GOAL OF THE EXERCISE: Whenever a line in the entries includes the word "keeps", copy that line out.

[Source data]
******************************

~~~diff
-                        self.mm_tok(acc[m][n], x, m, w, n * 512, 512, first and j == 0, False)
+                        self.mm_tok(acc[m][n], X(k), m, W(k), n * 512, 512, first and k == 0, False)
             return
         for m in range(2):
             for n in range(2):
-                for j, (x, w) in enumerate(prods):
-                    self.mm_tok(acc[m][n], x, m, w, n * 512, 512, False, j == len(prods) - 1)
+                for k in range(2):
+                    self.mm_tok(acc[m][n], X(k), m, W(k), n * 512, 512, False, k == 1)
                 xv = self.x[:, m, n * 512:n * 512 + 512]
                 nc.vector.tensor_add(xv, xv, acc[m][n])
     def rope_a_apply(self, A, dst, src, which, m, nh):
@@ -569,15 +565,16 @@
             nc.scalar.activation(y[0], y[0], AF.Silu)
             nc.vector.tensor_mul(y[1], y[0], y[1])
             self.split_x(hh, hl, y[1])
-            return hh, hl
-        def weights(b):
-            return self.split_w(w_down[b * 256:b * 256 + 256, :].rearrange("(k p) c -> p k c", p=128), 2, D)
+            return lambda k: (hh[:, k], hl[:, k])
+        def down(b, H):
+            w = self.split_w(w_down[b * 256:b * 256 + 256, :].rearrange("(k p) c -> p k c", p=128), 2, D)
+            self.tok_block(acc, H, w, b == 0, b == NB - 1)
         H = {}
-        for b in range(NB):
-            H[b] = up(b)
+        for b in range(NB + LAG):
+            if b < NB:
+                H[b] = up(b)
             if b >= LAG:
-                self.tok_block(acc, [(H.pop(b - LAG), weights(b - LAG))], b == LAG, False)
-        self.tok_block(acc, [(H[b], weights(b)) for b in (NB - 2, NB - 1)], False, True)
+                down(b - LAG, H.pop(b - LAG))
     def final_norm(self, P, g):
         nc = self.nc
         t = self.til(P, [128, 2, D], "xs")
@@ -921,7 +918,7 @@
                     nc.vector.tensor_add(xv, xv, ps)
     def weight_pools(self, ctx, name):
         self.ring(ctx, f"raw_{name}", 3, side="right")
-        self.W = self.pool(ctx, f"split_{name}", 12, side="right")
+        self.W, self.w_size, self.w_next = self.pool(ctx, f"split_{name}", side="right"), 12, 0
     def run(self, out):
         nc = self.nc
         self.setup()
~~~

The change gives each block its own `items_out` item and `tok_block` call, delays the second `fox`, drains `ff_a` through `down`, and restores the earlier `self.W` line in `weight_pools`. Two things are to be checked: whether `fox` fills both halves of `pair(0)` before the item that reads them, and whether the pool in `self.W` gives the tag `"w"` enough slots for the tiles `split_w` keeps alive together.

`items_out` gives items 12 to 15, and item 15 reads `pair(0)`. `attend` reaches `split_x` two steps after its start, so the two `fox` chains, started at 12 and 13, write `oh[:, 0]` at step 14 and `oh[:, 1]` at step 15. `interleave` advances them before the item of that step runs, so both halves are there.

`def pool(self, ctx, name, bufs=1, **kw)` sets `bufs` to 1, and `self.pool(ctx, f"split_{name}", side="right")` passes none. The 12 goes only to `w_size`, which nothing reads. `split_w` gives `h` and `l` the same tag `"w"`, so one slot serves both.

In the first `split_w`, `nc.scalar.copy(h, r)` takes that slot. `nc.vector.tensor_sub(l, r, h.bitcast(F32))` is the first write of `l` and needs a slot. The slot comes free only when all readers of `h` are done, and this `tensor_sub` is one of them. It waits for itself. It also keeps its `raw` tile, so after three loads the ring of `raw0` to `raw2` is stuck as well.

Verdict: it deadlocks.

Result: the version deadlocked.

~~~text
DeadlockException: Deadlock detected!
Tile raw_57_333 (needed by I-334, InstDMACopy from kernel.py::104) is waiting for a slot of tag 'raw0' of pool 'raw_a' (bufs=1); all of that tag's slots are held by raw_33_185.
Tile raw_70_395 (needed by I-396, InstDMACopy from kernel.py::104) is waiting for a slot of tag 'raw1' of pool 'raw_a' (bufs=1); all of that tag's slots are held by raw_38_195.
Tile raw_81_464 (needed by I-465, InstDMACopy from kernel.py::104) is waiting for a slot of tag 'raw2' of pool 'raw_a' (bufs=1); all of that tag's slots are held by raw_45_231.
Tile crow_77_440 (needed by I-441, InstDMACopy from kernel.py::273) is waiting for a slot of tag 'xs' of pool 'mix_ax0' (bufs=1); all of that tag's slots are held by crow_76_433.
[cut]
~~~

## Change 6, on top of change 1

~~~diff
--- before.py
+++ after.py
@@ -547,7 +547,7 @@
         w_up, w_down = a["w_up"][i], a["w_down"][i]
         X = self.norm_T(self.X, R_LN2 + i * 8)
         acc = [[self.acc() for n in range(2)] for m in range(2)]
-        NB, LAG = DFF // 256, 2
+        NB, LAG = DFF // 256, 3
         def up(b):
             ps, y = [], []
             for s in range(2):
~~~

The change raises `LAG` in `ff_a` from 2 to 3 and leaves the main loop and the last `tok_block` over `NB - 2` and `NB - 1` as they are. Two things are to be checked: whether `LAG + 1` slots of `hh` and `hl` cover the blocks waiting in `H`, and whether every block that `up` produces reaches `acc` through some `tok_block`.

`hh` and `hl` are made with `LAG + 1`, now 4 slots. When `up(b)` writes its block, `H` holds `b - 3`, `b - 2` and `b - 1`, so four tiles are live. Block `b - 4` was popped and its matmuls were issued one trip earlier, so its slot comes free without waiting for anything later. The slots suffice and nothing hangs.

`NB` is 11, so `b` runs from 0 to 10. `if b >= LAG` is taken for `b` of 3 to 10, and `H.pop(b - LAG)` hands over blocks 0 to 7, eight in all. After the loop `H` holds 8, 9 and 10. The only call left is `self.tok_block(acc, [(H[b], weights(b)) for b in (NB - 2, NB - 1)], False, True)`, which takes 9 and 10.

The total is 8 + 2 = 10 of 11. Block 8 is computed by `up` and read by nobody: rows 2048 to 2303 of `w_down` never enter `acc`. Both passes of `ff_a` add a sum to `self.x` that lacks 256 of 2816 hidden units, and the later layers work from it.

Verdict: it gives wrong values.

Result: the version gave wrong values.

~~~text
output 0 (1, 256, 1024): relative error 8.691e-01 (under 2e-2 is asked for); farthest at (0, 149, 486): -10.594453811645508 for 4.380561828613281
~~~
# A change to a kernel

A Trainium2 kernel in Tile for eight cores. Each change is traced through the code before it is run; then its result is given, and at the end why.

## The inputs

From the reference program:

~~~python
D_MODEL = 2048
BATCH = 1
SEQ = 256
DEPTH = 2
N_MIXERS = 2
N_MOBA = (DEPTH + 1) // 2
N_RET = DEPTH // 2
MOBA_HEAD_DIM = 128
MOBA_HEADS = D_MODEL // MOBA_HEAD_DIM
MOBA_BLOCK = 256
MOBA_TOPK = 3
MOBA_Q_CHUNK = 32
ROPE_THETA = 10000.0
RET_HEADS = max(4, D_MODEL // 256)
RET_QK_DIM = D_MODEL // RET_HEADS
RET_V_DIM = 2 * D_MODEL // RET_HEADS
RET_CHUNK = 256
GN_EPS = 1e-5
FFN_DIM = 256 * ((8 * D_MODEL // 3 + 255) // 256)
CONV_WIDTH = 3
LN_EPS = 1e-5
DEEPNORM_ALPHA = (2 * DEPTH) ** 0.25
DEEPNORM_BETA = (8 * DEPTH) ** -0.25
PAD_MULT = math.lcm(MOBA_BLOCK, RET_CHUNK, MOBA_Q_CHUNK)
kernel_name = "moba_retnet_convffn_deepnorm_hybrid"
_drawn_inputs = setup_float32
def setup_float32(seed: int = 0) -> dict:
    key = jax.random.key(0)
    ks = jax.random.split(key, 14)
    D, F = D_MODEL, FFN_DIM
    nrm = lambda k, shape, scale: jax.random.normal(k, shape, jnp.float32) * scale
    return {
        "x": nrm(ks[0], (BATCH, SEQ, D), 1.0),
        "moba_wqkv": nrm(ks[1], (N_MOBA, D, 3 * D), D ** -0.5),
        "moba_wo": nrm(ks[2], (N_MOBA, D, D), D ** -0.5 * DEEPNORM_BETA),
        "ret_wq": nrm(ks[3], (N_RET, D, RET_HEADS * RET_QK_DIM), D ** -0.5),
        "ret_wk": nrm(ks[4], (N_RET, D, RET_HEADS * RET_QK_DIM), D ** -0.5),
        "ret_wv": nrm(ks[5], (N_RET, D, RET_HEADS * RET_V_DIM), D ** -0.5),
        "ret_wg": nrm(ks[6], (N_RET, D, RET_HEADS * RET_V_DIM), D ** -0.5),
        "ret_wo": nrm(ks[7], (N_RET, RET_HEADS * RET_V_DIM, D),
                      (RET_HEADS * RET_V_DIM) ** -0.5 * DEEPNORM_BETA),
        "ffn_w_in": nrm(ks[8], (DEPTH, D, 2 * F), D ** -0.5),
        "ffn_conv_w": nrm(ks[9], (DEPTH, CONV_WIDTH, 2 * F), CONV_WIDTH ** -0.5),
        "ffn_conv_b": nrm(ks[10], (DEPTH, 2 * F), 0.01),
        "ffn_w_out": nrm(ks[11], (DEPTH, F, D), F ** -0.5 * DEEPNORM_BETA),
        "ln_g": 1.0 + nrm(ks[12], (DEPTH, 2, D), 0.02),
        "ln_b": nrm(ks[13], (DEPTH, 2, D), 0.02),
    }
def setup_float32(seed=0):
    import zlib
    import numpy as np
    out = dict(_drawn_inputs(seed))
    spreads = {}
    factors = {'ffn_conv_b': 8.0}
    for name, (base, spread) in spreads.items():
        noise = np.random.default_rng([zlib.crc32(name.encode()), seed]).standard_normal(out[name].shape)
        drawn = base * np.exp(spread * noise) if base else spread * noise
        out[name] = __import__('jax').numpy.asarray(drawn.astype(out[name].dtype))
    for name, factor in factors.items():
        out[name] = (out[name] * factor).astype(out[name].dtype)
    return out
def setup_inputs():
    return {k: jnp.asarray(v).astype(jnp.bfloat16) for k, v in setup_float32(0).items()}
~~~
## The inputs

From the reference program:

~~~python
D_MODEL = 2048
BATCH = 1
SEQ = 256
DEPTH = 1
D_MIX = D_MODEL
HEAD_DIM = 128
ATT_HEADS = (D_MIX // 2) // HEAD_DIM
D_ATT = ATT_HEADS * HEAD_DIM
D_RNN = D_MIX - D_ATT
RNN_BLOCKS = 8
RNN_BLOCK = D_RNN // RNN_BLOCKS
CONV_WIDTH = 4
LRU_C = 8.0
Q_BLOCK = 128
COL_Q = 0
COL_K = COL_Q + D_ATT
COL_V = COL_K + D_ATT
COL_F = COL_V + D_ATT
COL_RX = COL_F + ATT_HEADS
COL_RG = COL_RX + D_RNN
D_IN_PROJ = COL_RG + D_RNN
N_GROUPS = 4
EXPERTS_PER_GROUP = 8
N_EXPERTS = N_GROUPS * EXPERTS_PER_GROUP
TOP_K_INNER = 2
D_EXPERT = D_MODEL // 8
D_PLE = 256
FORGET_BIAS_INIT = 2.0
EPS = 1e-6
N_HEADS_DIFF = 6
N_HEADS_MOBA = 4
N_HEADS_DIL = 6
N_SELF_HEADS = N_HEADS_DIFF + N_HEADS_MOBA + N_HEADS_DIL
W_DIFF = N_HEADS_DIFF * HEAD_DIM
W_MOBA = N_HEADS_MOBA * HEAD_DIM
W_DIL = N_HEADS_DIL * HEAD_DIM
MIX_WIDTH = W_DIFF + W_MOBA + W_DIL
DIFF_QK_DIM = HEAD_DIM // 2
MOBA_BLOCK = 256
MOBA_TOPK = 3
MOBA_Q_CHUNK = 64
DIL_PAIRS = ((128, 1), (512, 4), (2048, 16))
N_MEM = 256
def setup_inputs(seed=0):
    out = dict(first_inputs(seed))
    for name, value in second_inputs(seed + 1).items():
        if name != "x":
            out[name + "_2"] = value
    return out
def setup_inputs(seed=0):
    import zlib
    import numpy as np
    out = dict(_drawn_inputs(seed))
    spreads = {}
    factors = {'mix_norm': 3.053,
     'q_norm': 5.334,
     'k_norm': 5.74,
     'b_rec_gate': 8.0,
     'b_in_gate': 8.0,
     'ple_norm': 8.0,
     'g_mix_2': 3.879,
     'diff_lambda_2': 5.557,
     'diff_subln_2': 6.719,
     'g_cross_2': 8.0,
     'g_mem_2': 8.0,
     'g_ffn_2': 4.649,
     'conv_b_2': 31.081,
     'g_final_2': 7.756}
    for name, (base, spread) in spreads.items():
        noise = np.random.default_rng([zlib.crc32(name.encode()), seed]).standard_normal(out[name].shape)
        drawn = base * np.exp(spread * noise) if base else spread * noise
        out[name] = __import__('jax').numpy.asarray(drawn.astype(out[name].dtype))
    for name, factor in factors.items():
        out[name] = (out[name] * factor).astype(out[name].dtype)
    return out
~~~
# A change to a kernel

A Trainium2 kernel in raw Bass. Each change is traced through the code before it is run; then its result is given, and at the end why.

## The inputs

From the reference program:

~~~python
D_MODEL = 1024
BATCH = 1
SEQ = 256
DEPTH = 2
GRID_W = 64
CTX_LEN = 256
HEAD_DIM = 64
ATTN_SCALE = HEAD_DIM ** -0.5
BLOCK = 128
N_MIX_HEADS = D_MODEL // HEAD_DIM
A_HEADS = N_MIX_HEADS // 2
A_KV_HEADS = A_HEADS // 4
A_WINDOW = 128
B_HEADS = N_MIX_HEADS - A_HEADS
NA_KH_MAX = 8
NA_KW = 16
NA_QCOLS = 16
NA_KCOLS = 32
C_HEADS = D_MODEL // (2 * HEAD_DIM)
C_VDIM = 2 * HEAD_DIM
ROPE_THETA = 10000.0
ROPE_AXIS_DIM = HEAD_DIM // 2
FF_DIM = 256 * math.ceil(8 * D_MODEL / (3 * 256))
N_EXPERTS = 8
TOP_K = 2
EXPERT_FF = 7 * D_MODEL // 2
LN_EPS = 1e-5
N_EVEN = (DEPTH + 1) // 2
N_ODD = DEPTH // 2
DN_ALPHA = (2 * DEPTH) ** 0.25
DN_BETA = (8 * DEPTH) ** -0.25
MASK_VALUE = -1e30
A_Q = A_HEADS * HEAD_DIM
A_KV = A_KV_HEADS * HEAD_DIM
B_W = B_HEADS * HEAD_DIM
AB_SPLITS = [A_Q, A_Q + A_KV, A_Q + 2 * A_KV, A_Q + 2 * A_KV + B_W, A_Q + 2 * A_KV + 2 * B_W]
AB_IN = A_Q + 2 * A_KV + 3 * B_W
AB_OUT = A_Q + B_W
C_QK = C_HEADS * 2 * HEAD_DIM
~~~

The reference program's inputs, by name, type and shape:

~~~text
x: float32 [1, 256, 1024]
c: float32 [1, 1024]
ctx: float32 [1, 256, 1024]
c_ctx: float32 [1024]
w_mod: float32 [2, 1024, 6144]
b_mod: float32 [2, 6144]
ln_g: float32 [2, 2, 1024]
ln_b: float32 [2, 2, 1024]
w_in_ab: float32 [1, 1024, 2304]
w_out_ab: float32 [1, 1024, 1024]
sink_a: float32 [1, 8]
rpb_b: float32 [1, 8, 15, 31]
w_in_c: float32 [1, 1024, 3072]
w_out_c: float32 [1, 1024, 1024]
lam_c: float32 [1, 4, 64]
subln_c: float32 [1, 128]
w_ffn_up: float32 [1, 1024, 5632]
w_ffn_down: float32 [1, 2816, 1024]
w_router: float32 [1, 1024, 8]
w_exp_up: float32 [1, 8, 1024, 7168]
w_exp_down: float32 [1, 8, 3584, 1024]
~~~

******************************

ANSWER TO THE PROBLEM:
The change gives each block its own `items_out` item and `tok_block` call, delays the second `fox`, drains `ff_a` through `down`, and restores the earlier `self.W` line in `weight_pools`. Two things are to be checked: whether `fox` fills both halves of `pair(0)` before the item that reads them, and whether the pool in `self.W` gives the tag `"w"` enough slots for the tiles `split_w` keeps alive together.
In the first `split_w`, `nc.scalar.copy(h, r)` takes that slot. `nc.vector.tensor_sub(l, r, h.bitcast(F32))` is the first write of `l` and needs a slot. The slot comes free only when all readers of `h` are done, and this `tensor_sub` is one of them. It waits for itself. It also keeps its `raw` tile, so after three loads the ring of `raw0` to `raw2` is stuck as well.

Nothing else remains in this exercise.